Instructions for the task
Using the data that follows, return exactly the lines from the one that contains "3. Bias and" through the one that contains "and overwrites. For", ends included.

(Items listed in a dataset)

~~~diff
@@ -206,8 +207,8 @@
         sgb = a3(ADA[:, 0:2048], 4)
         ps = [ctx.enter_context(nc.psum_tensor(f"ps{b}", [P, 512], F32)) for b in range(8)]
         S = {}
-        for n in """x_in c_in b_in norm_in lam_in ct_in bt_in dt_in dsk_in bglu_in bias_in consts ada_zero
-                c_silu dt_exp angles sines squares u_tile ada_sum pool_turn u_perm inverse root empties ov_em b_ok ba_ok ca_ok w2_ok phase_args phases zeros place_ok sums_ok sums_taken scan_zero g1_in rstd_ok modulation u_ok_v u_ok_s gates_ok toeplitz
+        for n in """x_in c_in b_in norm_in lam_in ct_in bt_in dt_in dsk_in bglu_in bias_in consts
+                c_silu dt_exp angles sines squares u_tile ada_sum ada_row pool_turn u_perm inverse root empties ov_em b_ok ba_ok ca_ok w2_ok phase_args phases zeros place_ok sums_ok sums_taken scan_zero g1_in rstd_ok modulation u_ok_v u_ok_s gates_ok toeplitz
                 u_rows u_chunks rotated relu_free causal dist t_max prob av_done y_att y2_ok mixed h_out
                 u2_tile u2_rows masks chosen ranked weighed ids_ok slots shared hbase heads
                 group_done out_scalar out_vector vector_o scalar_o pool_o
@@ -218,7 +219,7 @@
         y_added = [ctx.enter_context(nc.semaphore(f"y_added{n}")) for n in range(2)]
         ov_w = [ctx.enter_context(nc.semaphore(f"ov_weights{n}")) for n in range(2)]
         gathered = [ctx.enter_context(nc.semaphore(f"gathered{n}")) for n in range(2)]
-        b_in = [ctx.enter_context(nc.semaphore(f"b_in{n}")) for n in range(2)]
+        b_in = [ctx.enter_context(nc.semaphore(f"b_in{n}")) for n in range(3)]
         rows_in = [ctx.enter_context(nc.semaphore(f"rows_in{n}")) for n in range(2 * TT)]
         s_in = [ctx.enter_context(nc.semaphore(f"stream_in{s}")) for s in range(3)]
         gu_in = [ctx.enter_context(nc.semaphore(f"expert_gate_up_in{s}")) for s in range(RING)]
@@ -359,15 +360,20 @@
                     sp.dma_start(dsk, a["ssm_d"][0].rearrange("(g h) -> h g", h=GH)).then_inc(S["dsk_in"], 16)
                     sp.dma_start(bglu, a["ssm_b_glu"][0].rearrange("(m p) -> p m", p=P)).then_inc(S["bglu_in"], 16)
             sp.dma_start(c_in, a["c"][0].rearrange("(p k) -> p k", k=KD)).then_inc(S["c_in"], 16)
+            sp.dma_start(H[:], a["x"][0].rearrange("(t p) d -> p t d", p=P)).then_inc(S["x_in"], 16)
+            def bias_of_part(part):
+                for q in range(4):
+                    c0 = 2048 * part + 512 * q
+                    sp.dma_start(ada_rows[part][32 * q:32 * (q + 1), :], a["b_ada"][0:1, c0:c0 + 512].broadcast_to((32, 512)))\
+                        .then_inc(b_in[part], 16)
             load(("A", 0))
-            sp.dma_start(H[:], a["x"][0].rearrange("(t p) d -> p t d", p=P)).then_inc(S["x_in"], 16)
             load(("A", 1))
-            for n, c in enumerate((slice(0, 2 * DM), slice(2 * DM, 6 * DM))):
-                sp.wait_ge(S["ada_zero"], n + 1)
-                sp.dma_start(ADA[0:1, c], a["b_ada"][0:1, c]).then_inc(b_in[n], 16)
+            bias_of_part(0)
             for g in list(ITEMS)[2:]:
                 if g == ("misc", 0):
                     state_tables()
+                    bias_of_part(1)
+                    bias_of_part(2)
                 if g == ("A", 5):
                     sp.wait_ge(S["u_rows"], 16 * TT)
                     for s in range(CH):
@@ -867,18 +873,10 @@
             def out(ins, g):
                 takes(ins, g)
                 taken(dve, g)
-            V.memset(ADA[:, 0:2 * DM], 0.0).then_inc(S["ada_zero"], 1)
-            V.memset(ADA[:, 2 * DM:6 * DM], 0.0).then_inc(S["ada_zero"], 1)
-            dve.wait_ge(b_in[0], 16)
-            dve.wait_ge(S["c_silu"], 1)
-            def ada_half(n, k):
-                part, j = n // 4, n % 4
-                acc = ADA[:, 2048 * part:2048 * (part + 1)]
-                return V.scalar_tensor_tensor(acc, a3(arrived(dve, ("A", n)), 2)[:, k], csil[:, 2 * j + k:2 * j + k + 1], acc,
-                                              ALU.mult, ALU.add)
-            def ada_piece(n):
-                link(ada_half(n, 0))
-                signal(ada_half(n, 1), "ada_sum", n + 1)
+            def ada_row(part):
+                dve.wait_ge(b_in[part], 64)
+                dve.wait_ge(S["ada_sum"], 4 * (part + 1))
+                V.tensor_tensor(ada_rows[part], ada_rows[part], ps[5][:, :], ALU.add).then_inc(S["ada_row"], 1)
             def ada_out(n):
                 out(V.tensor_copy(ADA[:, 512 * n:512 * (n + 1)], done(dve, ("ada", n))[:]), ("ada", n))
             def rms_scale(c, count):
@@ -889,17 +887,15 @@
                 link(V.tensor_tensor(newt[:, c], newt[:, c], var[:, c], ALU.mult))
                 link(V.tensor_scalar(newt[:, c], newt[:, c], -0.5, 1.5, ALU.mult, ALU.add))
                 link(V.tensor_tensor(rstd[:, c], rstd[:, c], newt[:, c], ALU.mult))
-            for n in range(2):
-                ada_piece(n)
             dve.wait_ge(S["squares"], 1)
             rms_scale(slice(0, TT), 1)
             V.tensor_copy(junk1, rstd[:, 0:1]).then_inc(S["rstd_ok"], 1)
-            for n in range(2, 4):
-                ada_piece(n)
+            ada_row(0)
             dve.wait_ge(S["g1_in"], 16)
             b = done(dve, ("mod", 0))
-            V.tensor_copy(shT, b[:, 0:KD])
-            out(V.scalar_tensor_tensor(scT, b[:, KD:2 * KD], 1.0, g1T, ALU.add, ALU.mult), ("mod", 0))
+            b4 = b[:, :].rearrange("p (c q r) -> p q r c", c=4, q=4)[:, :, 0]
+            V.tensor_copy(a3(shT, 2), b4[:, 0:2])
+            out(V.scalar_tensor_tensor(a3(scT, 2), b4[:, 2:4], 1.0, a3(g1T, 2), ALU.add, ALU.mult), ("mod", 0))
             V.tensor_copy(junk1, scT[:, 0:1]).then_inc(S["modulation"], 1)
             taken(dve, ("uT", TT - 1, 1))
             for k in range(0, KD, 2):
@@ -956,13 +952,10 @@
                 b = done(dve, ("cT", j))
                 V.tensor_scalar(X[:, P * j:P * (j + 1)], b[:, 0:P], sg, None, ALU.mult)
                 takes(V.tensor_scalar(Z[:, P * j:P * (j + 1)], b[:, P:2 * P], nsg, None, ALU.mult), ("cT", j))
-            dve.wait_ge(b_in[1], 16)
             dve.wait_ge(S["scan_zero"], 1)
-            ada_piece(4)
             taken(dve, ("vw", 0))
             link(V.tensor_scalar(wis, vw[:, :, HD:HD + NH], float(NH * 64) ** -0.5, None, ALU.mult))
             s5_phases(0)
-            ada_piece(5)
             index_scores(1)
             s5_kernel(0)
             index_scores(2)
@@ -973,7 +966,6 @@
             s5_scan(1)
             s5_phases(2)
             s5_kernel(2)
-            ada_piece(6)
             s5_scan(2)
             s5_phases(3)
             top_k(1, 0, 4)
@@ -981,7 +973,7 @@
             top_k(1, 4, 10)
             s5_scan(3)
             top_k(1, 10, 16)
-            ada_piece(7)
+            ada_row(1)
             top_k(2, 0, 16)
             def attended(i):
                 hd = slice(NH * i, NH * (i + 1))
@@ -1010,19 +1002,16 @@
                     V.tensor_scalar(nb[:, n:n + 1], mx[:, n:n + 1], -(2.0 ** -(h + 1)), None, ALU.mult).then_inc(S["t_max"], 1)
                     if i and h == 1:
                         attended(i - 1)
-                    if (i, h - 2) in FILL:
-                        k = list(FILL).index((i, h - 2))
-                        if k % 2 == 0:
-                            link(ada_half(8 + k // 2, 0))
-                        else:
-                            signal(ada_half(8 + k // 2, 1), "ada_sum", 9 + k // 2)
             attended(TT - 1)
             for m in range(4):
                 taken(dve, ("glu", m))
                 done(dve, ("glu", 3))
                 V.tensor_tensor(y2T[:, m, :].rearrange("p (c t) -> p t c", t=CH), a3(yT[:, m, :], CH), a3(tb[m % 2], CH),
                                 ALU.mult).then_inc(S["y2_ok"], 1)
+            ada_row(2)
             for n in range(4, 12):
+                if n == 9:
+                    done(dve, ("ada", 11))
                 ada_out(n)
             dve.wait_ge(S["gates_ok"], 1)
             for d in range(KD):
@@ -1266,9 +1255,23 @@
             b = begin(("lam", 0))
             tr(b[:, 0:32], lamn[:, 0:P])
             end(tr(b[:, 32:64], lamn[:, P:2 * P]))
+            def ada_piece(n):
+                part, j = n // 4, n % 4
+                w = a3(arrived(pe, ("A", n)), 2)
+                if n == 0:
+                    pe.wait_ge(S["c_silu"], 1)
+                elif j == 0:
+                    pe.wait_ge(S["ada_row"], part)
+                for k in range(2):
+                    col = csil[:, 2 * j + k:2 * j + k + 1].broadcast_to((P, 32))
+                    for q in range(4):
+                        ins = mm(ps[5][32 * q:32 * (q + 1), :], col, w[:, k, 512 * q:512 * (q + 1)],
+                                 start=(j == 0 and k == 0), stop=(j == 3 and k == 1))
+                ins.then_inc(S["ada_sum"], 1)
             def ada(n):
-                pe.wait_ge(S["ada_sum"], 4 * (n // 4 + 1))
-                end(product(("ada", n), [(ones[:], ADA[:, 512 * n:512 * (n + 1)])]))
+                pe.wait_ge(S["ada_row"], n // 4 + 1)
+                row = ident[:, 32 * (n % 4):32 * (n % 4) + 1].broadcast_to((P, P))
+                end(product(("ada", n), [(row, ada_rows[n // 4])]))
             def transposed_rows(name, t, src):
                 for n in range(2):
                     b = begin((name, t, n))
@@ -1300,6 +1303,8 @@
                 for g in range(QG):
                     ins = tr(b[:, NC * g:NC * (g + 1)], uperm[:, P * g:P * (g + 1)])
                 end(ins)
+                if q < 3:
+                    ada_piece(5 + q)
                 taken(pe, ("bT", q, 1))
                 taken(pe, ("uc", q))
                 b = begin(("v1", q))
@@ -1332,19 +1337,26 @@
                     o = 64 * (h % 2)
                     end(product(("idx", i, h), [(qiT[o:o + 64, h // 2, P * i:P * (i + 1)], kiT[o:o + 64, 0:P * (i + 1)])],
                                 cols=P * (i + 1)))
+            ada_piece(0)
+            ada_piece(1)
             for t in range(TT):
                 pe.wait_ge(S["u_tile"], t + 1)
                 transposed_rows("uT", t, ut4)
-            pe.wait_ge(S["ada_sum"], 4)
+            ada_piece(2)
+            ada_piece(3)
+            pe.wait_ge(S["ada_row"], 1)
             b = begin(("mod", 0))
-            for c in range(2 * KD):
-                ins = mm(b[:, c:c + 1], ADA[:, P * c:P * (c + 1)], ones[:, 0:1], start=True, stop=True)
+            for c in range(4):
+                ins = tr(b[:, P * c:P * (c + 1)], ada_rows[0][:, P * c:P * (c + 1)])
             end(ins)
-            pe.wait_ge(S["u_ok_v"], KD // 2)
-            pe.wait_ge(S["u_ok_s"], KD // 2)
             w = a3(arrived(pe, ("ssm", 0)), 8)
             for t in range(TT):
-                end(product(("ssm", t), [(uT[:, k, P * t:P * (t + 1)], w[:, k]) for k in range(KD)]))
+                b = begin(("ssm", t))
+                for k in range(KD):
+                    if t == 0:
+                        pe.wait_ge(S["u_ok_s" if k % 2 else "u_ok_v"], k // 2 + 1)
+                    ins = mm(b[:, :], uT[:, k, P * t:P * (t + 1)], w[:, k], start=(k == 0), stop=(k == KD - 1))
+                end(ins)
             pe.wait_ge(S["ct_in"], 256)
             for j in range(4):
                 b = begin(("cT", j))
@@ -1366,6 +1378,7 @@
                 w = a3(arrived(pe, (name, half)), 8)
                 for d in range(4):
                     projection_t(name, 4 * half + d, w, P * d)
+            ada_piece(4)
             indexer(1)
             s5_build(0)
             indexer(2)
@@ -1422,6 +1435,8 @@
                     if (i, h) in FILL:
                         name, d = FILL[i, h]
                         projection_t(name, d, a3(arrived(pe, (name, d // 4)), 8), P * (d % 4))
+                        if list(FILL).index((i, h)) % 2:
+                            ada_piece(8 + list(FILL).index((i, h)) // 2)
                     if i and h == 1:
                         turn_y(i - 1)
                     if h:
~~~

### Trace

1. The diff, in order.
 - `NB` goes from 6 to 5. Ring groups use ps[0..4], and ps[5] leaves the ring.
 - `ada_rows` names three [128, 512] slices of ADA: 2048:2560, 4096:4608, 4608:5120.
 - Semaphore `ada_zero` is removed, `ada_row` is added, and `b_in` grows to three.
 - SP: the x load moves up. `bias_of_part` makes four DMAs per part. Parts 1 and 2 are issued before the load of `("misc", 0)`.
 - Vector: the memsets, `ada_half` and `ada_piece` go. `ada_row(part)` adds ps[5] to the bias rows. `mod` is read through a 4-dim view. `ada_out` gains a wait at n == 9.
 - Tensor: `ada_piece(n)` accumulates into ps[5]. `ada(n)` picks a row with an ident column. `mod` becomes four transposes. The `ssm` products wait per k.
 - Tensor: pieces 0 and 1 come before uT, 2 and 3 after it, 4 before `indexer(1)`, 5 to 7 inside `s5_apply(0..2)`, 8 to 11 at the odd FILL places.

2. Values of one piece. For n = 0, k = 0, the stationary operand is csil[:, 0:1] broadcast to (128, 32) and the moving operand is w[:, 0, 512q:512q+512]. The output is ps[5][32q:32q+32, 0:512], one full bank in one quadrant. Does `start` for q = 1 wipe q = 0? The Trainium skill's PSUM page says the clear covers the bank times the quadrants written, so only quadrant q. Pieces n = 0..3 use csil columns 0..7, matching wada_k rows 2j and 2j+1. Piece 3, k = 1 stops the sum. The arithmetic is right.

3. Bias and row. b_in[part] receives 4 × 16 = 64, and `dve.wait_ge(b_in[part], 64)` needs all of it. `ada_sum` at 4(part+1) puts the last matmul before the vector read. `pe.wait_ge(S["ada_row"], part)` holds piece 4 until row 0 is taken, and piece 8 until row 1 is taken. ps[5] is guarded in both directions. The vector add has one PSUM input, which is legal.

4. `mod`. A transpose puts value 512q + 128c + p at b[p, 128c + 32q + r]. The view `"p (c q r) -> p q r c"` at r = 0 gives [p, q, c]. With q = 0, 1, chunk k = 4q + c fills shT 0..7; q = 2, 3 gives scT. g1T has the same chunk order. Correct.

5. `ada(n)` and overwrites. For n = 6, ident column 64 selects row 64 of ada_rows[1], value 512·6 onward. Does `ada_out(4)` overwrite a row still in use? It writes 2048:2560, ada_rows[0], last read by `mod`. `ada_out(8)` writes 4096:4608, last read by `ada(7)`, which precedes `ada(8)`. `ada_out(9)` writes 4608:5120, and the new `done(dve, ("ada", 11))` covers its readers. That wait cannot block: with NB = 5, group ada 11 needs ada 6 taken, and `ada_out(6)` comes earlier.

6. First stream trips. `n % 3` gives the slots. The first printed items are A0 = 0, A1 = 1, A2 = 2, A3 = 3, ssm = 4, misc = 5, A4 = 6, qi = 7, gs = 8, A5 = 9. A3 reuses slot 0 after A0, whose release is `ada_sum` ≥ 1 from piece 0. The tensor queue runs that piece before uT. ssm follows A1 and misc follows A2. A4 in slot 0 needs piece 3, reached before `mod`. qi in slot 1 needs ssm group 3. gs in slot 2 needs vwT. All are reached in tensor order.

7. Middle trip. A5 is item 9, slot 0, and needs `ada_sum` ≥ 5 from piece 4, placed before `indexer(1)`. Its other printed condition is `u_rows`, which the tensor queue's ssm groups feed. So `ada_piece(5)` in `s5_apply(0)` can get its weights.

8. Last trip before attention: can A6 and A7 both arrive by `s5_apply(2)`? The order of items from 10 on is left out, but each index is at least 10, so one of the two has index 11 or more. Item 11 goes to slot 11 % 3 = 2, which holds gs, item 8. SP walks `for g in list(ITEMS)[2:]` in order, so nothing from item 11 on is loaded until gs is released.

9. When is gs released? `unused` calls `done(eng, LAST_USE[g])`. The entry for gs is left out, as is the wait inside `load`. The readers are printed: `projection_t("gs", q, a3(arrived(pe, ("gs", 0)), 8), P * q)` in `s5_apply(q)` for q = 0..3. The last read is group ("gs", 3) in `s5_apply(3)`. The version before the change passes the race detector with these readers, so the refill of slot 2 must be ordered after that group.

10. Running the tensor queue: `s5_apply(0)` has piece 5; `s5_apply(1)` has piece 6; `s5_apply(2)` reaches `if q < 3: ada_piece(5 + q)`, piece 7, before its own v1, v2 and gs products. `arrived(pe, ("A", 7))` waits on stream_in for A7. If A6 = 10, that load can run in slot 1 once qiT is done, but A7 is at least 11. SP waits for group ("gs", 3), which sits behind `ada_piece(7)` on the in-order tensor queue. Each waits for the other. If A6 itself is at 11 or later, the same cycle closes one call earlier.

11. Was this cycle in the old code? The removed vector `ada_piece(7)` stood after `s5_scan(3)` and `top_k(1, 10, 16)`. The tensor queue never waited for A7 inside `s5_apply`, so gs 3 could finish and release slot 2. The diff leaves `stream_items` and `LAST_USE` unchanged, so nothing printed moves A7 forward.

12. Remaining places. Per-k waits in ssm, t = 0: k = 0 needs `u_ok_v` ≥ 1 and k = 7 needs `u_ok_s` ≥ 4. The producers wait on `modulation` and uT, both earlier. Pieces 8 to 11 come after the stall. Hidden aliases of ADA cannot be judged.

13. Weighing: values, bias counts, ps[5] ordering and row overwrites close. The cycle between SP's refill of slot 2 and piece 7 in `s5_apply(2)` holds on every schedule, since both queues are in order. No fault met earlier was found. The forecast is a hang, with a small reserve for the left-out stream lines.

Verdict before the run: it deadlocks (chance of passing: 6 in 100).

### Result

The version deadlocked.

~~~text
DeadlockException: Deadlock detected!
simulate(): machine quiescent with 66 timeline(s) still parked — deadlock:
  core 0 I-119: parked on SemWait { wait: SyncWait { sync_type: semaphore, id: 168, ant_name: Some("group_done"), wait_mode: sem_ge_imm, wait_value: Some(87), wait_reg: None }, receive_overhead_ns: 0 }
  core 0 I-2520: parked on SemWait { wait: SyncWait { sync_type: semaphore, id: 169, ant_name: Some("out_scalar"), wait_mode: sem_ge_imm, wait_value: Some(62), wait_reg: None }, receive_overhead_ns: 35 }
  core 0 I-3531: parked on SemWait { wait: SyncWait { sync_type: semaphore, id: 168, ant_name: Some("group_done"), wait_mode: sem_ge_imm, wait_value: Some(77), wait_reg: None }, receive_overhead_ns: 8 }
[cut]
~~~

Answer section
3. Bias and row. b_in[part] receives 4 × 16 = 64, and `dve.wait_ge(b_in[part], 64)` needs all of it. `ada_sum` at 4(part+1) puts the last matmul before the vector read. `pe.wait_ge(S["ada_row"], part)` holds piece 4 until row 0 is taken, and piece 8 until row 1 is taken. ps[5] is guarded in both directions. The vector add has one PSUM input, which is legal.

4. `mod`. A transpose puts value 512q + 128c + p at b[p, 128c + 32q + r]. The view `"p (c q r) -> p q r c"` at r = 0 gives [p, q, c]. With q = 0, 1, chunk k = 4q + c fills shT 0..7; q = 2, 3 gives scT. g1T has the same chunk order. Correct.

5. `ada(n)` and overwrites. For n = 6, ident column 64 selects row 64 of ada_rows[1], value 512·6 onward. Does `ada_out(4)` overwrite a row still in use? It writes 2048:2560, ada_rows[0], last read by `mod`. `ada_out(8)` writes 4096:4608, last read by `ada(7)`, which precedes `ada(8)`. `ada_out(9)` writes 4608:5120, and the new `done(dve, ("ada", 11))` covers its readers. That wait cannot block: with NB = 5, group ada 11 needs ada 6 taken, and `ada_out(6)` comes earlier.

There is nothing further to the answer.